Input START

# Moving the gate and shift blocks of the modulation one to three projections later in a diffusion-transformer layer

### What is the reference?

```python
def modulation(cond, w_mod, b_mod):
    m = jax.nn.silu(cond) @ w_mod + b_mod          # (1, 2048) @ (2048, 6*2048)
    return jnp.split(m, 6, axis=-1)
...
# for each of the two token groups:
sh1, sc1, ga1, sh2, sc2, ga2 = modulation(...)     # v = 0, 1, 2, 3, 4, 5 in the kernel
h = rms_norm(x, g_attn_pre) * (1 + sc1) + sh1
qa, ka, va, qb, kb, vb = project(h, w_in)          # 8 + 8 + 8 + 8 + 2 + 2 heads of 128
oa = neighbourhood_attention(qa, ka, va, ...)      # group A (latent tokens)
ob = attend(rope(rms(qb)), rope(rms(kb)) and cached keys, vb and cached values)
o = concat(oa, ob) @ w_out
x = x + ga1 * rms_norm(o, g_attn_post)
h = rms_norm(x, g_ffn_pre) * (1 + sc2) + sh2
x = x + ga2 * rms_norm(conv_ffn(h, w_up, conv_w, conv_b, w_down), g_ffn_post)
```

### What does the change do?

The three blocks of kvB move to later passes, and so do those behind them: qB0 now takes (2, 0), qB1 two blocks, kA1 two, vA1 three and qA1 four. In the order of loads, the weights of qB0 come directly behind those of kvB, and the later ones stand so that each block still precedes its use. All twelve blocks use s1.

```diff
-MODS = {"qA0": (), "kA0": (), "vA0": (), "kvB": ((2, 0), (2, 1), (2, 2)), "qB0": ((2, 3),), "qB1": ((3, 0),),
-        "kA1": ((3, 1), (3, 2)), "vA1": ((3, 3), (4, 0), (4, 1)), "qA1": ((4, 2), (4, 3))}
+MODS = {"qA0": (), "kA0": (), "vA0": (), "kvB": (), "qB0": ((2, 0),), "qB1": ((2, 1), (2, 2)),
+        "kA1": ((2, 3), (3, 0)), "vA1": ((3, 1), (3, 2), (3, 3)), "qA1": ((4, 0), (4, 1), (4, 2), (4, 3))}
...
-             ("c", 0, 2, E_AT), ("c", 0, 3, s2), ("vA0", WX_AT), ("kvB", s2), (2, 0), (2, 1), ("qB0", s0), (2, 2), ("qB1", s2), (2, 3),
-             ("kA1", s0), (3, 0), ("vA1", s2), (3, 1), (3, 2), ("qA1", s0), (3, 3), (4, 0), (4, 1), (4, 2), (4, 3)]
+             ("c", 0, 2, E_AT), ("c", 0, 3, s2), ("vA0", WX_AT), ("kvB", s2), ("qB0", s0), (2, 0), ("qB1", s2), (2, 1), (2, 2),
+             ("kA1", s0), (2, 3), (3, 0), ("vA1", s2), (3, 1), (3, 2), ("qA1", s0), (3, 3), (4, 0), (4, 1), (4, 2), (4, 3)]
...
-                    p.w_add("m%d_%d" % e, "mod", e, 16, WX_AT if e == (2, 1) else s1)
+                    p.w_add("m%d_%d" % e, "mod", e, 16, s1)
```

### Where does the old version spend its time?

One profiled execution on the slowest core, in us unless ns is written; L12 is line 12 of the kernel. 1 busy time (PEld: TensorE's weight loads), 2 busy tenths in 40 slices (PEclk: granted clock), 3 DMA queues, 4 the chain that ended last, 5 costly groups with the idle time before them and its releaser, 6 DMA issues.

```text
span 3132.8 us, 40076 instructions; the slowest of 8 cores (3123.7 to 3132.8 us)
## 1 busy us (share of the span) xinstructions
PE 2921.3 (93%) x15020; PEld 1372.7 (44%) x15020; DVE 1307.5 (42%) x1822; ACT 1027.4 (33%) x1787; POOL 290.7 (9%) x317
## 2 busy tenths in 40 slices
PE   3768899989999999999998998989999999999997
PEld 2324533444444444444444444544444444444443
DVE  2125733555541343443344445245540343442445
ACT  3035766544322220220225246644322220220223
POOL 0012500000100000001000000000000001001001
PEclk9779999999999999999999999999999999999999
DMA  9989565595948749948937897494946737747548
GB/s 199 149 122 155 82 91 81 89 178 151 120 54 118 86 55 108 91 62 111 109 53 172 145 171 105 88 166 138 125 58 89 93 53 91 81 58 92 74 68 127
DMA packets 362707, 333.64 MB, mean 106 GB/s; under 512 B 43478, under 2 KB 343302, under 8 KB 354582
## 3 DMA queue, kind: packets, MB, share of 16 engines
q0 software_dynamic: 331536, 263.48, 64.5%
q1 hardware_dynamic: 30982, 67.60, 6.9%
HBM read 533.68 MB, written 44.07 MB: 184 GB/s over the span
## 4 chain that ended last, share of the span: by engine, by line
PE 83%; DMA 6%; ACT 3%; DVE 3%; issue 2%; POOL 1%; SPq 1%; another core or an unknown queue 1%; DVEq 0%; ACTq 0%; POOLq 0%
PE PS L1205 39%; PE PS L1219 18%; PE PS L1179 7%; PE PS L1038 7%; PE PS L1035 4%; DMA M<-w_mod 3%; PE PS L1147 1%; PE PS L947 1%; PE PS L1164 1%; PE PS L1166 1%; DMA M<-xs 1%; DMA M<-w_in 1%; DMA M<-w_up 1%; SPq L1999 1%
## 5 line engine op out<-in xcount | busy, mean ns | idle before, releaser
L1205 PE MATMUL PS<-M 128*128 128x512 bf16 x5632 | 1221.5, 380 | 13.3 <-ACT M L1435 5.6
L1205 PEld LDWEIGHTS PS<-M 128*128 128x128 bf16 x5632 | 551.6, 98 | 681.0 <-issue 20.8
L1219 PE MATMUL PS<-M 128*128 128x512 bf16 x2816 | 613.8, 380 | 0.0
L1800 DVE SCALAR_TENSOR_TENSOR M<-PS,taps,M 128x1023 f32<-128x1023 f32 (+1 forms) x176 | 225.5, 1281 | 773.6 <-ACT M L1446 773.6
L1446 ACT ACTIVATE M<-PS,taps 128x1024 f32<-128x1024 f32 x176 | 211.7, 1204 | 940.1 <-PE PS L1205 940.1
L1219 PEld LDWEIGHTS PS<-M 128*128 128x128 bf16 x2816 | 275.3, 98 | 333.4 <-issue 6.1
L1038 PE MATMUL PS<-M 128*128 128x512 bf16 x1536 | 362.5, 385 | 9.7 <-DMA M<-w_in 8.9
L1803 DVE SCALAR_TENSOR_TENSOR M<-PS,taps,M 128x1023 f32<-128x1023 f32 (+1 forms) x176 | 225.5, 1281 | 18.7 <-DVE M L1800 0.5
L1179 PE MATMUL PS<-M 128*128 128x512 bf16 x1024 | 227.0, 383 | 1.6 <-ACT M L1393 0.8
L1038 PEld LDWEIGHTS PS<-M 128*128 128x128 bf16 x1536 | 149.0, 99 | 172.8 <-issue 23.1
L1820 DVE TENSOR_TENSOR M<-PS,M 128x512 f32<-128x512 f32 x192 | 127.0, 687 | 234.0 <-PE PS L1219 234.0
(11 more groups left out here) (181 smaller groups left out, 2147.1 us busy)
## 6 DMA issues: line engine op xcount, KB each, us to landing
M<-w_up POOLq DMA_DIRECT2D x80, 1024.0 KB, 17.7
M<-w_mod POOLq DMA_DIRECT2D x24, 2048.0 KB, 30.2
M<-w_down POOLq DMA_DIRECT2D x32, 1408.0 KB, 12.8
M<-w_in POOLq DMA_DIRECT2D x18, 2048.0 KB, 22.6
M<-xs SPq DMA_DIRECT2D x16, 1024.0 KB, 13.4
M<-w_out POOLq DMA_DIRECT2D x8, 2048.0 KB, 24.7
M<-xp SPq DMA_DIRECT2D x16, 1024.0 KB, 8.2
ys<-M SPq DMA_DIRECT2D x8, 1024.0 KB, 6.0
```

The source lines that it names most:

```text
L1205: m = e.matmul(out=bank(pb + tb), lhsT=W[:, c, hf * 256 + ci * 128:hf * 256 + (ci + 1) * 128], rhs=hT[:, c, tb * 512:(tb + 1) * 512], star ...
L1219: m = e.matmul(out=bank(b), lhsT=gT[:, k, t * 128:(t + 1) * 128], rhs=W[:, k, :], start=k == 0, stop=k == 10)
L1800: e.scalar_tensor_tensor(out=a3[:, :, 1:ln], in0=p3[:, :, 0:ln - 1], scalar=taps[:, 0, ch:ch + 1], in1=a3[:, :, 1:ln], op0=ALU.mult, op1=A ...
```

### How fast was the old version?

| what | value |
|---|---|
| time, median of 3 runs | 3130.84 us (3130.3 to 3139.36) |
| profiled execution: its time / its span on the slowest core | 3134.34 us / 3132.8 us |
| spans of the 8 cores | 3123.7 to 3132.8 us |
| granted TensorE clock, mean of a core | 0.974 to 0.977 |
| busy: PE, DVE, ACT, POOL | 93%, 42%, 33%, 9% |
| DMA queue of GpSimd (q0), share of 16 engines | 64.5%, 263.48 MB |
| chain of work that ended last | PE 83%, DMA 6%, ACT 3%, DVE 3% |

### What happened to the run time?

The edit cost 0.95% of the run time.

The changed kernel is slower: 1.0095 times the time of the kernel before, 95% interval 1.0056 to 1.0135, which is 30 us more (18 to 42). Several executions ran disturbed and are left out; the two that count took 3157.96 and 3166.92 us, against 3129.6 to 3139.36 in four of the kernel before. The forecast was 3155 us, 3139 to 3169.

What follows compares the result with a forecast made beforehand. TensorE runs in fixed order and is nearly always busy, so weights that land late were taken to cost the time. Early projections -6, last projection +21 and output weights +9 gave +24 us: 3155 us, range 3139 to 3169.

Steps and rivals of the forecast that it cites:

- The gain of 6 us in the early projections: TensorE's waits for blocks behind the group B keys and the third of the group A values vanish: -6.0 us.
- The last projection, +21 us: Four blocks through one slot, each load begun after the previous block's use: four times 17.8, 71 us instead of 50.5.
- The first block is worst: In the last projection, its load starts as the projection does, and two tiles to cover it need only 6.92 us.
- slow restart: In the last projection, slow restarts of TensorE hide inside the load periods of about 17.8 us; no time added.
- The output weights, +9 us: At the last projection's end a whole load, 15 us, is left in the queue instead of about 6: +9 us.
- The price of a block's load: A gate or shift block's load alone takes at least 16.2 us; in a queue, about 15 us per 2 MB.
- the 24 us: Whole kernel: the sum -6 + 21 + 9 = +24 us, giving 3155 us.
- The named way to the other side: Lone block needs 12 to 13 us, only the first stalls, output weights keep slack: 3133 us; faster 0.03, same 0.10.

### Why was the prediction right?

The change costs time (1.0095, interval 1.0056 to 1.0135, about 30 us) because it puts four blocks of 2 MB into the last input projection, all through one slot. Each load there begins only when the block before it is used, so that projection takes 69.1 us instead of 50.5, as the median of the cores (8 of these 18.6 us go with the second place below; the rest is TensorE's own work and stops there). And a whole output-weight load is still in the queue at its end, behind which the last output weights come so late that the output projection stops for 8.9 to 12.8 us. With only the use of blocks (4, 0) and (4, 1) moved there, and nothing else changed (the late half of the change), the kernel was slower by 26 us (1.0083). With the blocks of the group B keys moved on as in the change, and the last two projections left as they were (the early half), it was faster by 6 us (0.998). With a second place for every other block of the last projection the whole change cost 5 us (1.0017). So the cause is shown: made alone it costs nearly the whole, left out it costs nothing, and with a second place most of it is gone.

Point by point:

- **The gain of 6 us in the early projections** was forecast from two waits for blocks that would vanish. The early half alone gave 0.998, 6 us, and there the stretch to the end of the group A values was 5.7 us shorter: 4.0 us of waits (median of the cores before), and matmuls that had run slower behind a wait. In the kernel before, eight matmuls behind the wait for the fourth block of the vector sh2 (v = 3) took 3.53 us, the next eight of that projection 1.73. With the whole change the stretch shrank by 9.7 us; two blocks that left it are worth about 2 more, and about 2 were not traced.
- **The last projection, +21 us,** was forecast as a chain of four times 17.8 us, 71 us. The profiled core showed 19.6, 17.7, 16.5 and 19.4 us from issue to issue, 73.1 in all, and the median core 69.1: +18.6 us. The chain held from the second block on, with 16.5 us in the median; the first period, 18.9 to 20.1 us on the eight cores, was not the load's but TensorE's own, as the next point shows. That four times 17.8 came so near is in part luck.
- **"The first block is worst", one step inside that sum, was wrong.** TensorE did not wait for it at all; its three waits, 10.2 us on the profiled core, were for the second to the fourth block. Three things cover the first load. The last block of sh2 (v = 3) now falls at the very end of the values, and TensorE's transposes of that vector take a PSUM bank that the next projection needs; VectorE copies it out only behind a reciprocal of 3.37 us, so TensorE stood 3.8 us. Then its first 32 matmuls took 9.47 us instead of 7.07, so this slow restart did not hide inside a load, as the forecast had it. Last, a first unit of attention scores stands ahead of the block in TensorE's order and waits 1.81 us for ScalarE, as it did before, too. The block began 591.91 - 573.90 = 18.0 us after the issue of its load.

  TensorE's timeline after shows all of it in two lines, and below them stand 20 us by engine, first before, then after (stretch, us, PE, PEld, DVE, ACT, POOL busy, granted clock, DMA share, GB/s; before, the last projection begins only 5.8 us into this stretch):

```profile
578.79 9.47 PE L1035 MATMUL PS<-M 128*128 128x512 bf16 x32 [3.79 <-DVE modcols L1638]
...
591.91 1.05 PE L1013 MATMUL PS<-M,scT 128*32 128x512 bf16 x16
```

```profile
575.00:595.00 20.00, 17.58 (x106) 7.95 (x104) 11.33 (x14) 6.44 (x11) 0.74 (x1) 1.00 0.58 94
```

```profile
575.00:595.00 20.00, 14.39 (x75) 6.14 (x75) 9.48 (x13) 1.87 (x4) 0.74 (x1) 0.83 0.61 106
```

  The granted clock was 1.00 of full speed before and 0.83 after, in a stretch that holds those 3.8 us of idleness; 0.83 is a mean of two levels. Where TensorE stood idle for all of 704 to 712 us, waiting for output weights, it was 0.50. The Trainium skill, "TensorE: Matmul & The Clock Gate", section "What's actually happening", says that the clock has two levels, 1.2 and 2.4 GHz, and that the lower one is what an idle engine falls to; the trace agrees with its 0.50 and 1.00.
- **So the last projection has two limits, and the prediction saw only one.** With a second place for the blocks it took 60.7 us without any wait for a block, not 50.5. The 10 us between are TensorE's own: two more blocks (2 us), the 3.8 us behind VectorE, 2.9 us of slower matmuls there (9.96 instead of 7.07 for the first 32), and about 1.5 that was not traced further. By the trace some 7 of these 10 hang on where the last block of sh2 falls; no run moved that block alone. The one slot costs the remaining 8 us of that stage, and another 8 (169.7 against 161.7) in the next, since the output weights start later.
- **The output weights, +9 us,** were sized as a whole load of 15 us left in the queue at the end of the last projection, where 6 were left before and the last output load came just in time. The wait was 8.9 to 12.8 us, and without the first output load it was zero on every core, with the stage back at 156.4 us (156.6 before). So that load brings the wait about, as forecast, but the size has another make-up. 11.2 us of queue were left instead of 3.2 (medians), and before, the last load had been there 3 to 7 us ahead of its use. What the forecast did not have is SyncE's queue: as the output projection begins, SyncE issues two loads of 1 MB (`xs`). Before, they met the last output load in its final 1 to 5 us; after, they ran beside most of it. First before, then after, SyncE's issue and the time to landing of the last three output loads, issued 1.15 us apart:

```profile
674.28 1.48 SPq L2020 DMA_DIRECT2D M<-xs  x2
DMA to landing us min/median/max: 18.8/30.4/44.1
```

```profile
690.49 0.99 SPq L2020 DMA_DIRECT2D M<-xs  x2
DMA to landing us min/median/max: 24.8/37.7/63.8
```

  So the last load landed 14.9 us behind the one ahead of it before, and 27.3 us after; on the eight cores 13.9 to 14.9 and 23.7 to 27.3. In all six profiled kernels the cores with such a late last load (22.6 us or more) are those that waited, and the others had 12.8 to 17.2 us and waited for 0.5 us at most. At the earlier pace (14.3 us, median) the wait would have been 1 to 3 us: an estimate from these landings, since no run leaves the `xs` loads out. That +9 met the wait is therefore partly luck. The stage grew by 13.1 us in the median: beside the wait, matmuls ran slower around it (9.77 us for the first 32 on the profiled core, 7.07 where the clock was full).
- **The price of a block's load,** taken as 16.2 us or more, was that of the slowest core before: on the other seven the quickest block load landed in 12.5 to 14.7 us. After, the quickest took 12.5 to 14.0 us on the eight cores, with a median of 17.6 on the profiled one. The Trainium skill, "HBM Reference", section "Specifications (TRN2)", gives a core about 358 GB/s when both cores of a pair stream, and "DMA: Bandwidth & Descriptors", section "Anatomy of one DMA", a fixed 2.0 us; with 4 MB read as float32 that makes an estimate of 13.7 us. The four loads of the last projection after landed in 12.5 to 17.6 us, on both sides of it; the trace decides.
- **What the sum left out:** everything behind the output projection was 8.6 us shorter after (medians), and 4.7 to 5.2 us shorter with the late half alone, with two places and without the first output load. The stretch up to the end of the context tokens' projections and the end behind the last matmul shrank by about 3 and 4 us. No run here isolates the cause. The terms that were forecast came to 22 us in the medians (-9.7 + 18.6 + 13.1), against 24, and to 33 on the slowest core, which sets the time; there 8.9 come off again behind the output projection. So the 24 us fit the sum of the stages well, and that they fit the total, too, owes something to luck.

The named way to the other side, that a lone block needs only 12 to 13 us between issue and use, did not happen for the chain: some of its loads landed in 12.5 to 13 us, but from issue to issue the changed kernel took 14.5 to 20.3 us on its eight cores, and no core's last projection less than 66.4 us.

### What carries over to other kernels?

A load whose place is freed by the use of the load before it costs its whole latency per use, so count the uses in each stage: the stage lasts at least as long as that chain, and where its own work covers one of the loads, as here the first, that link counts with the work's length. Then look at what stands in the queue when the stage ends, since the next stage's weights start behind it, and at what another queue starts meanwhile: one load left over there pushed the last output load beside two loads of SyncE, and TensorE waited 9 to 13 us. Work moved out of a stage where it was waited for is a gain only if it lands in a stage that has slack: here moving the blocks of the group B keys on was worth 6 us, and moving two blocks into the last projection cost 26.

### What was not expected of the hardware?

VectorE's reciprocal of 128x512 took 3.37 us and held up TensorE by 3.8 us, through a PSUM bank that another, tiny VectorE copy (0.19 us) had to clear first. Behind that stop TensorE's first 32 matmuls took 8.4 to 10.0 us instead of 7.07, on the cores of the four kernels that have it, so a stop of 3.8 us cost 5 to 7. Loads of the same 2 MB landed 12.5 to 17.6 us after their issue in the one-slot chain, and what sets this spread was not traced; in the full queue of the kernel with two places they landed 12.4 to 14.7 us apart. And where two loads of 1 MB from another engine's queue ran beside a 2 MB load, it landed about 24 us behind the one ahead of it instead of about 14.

Input END

**What the task asks:**
Count each line above in which the string "prediction" appears, then state only the total.

**Exercise response:**
2